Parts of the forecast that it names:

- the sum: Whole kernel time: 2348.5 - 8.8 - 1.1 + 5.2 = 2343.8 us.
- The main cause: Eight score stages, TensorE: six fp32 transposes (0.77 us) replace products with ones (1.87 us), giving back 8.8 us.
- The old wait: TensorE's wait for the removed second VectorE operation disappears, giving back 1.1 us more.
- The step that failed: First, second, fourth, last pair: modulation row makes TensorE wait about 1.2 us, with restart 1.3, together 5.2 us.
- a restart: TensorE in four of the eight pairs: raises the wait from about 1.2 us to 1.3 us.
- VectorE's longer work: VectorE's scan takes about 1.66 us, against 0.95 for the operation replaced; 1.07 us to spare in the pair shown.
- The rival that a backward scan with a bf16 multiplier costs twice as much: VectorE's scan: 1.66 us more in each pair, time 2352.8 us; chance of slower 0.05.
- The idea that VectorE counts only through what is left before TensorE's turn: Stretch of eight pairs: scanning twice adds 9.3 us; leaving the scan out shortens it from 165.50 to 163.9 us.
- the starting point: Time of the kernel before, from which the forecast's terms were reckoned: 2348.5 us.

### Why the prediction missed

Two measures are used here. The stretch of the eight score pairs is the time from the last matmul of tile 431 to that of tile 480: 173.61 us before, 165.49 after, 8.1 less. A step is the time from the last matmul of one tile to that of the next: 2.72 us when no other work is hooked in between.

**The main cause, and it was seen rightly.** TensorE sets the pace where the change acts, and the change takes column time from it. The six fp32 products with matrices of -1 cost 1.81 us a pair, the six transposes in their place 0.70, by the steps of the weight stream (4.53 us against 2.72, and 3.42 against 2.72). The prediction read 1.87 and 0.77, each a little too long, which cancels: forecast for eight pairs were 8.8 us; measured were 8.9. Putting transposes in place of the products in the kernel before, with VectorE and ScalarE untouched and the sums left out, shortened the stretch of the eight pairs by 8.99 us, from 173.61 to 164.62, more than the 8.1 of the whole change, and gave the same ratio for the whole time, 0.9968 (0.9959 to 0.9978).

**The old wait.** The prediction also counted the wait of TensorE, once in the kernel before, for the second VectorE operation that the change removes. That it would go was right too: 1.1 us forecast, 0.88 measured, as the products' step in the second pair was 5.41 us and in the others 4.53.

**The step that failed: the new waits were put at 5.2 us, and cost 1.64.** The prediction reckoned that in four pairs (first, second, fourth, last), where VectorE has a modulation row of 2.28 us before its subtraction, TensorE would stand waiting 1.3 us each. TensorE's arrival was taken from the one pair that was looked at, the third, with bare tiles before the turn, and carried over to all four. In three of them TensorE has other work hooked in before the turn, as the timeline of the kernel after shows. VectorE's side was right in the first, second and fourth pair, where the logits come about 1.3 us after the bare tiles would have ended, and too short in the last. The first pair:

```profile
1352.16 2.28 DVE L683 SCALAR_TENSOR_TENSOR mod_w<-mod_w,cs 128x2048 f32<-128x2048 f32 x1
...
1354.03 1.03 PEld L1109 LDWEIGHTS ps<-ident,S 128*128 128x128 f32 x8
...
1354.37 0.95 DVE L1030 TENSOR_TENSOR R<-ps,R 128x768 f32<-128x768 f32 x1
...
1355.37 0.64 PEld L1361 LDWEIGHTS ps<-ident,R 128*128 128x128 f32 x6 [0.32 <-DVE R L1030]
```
...
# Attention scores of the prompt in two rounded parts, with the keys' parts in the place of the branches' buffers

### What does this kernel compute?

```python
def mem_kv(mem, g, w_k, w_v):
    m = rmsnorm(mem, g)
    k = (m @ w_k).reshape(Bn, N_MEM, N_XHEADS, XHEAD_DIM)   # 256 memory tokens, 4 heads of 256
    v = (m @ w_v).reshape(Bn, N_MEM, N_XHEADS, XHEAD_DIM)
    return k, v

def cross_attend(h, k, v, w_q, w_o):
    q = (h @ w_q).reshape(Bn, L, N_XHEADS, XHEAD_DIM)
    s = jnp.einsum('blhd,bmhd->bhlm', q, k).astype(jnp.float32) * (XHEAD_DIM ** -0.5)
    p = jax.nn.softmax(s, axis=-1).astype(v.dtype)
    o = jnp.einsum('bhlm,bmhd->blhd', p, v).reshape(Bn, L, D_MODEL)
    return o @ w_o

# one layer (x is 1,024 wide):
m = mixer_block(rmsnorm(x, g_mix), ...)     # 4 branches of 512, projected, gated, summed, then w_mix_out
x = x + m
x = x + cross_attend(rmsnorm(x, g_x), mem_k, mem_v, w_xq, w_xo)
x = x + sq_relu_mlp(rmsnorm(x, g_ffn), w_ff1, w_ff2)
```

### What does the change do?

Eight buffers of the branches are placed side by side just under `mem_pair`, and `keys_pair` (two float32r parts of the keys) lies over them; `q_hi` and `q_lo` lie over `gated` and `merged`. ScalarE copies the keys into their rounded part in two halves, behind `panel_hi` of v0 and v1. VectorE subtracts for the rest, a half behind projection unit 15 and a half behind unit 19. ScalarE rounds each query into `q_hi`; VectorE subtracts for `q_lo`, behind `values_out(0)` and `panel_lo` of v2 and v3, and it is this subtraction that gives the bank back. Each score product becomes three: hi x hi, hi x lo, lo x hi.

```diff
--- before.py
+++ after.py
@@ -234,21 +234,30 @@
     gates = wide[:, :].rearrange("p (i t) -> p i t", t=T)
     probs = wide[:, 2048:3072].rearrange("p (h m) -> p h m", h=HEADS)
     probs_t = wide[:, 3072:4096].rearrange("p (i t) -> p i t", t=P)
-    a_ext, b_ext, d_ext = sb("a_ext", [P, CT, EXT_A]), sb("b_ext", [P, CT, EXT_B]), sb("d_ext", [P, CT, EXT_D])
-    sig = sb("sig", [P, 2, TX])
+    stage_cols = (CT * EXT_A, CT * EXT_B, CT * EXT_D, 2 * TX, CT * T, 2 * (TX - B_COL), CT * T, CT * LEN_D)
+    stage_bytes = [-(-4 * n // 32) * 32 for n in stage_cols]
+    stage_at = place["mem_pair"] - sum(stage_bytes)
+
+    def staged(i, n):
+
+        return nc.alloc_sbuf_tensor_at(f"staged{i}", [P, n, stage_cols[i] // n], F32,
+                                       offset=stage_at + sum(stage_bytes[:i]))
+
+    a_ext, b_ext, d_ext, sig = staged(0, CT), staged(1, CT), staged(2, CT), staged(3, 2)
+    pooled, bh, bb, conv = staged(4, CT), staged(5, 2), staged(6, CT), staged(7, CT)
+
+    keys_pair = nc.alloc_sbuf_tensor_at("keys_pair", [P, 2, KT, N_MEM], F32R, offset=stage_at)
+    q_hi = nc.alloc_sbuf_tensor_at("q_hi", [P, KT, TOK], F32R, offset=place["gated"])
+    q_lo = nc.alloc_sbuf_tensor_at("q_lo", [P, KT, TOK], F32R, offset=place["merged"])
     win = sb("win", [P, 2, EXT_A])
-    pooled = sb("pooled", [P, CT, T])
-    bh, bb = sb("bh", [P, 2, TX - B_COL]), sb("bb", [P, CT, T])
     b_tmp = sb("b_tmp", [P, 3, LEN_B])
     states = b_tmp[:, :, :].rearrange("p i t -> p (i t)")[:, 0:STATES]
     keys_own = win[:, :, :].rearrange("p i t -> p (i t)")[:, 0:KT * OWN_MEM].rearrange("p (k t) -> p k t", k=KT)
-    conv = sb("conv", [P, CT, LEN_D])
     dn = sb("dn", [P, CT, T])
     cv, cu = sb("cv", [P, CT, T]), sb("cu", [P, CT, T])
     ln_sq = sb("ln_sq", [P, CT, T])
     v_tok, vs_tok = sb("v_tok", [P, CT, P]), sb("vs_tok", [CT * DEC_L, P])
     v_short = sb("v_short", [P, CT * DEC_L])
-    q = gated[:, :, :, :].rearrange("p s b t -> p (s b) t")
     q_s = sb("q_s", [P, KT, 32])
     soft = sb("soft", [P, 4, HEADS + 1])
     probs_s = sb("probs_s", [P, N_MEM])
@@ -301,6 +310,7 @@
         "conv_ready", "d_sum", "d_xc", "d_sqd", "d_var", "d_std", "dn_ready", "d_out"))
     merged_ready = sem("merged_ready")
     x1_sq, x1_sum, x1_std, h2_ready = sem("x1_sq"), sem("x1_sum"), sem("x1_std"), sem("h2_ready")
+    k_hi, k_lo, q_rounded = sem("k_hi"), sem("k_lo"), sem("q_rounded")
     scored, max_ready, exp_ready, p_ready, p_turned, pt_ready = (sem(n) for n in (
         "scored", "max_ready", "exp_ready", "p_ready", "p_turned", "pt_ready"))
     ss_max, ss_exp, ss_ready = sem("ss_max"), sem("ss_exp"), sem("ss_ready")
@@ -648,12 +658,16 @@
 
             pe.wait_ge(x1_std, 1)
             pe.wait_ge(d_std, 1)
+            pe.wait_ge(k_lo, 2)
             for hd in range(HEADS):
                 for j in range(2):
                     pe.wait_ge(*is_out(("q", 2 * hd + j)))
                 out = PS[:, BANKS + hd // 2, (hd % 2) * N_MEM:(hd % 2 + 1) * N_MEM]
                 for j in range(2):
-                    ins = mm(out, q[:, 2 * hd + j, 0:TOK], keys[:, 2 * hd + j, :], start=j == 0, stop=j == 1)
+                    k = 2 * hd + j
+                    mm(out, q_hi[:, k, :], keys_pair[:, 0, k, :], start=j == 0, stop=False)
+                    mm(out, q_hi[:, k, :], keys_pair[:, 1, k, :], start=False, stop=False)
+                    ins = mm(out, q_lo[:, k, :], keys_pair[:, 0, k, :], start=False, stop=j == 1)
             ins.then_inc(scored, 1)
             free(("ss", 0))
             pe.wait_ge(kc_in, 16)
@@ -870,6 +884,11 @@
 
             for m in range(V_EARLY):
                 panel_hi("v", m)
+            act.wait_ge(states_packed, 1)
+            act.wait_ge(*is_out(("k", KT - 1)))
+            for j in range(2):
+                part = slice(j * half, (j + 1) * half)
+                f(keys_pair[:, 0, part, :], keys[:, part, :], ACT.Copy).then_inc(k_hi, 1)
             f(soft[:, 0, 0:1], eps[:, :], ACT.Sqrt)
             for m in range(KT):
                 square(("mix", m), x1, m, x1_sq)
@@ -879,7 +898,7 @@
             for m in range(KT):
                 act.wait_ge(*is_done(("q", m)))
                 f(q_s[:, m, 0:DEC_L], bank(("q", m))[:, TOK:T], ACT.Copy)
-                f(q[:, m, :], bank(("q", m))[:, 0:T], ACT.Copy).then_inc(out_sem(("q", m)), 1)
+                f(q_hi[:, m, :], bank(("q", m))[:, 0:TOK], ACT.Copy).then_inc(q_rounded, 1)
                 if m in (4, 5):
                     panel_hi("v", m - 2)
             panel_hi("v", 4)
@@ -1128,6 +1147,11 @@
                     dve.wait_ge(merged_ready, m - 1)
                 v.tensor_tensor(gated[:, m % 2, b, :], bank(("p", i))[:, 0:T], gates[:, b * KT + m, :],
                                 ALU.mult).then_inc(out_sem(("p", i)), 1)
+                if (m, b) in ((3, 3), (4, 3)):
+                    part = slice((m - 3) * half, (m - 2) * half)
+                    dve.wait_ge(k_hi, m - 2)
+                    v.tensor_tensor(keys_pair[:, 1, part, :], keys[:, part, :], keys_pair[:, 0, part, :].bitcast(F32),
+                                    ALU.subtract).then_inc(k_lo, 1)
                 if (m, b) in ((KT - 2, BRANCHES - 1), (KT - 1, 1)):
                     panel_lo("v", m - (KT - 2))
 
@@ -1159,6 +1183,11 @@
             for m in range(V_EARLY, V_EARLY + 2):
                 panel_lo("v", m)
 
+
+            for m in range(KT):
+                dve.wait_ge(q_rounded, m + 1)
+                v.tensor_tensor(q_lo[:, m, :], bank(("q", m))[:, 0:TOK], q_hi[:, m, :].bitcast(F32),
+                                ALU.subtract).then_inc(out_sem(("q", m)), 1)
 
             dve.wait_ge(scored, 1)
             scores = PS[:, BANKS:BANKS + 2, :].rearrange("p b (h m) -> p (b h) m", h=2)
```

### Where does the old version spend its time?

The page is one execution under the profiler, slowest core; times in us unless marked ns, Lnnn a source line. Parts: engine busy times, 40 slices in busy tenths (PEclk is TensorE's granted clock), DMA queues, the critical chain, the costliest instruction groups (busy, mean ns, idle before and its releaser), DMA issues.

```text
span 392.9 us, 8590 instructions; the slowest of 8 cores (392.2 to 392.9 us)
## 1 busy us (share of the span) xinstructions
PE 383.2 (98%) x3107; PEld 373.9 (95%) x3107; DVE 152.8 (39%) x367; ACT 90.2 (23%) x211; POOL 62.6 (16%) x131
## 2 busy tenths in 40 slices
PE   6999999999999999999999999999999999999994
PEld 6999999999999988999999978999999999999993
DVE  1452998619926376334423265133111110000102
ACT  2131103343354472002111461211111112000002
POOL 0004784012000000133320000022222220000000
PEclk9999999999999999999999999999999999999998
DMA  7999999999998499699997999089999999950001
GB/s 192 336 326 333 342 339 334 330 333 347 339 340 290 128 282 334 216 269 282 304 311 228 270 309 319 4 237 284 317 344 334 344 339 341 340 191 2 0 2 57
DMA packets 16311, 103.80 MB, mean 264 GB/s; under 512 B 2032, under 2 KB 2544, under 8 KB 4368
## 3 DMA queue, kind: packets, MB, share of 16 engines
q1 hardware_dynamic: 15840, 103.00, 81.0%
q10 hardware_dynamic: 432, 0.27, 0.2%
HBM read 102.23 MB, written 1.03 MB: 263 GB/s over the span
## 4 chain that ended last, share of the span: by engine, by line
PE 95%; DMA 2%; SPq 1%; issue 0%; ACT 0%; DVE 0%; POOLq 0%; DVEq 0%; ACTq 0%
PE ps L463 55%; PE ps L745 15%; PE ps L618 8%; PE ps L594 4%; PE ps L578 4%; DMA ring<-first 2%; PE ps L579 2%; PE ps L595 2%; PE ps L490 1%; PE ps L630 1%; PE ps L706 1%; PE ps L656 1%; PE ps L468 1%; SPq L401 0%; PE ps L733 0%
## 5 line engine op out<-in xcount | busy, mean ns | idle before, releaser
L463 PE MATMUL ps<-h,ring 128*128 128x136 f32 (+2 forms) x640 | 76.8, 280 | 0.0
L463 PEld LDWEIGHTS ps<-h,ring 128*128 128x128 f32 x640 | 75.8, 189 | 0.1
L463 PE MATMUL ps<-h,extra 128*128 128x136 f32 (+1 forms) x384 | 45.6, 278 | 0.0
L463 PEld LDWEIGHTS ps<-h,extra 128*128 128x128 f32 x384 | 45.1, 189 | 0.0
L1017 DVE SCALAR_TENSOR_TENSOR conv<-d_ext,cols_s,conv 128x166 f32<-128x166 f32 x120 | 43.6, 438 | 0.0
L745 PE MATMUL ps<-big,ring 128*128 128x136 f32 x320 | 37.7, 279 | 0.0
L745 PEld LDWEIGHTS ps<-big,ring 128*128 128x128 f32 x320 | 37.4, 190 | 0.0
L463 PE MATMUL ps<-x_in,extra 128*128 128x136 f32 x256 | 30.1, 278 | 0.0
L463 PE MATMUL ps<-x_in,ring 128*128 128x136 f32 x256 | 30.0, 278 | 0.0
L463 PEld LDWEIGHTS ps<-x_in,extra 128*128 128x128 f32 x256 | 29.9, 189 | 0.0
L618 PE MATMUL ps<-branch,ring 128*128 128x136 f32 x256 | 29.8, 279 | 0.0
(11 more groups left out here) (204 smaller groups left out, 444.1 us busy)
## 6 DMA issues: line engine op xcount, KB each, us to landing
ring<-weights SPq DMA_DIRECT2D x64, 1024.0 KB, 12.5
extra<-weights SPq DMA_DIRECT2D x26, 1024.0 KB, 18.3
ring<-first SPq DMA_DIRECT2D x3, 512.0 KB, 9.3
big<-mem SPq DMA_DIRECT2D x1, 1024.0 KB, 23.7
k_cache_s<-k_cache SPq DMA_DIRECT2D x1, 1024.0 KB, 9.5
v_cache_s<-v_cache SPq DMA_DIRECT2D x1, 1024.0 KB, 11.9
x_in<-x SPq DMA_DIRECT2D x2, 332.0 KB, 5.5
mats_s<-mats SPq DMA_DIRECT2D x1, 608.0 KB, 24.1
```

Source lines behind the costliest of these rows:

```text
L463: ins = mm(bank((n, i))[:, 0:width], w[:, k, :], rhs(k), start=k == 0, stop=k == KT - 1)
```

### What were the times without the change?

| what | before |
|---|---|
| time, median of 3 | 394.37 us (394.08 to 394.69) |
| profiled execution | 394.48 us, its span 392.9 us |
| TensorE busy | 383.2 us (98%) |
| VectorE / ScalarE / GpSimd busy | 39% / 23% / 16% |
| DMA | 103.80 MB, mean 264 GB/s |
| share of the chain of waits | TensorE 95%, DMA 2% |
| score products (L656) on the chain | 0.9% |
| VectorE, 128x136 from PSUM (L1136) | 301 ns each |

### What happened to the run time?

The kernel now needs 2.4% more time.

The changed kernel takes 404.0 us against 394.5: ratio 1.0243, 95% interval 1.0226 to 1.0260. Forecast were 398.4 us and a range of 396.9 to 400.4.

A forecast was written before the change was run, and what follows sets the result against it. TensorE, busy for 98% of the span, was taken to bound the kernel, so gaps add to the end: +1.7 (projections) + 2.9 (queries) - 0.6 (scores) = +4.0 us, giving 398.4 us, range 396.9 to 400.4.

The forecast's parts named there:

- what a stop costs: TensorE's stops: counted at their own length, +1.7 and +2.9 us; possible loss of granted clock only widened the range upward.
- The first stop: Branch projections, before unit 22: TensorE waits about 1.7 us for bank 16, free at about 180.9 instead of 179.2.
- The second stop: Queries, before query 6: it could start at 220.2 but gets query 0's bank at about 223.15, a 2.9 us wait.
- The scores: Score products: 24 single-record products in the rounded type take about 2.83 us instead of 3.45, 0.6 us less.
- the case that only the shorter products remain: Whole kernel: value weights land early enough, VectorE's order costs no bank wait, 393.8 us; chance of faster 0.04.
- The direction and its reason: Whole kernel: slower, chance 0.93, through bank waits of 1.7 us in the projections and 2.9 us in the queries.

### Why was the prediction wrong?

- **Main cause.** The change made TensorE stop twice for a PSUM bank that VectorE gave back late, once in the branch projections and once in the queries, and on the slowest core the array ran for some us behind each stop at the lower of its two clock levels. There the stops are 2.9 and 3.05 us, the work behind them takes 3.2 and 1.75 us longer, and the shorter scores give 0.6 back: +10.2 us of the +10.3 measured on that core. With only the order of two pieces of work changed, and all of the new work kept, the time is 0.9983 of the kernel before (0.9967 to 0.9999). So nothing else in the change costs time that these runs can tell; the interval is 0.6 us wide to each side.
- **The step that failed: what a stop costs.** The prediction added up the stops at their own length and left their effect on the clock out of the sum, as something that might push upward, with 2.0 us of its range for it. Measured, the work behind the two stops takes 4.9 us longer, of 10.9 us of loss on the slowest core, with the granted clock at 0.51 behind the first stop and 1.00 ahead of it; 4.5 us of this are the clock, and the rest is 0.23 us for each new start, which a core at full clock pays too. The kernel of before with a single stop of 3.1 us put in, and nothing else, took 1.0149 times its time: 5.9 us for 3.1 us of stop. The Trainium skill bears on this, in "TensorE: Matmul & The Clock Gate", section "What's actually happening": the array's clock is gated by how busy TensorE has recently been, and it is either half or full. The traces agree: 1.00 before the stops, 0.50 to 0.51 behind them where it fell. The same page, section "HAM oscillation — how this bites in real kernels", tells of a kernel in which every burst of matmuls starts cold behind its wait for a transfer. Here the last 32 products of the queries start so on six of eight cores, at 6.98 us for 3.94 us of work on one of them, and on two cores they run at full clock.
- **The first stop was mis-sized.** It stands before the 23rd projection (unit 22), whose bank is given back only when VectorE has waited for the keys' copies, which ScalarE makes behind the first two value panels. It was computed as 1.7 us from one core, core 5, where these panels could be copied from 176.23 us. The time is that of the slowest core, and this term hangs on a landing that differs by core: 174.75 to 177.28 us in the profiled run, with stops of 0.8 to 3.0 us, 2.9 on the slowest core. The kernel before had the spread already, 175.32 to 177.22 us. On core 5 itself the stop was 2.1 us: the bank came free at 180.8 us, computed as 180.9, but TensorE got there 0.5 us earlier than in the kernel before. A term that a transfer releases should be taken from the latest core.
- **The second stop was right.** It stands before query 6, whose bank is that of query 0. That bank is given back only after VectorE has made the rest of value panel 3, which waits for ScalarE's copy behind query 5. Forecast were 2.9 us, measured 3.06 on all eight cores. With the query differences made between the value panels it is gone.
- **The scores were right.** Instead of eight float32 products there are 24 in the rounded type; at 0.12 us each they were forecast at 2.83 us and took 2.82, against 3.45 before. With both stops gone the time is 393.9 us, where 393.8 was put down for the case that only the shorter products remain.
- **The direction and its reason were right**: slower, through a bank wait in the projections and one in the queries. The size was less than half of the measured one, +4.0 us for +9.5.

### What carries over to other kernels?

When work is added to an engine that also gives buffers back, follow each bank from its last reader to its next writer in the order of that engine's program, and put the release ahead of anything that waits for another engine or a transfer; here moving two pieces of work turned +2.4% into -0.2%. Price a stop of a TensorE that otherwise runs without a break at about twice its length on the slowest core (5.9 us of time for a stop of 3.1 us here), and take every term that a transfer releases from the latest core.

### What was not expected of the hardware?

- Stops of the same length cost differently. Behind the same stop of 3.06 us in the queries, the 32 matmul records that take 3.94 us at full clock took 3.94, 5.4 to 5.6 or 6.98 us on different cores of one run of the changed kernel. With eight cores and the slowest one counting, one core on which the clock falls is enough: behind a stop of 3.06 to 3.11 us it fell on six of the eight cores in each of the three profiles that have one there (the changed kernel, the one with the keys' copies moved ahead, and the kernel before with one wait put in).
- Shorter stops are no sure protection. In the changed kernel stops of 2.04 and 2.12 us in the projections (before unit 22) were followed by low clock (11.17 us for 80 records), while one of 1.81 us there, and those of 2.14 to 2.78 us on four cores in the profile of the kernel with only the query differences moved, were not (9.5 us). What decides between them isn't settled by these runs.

# TASK DETAILS
Line count for "issues": report how many lines in the data above include it, with no other words.

# SOLVED PROBLEM
2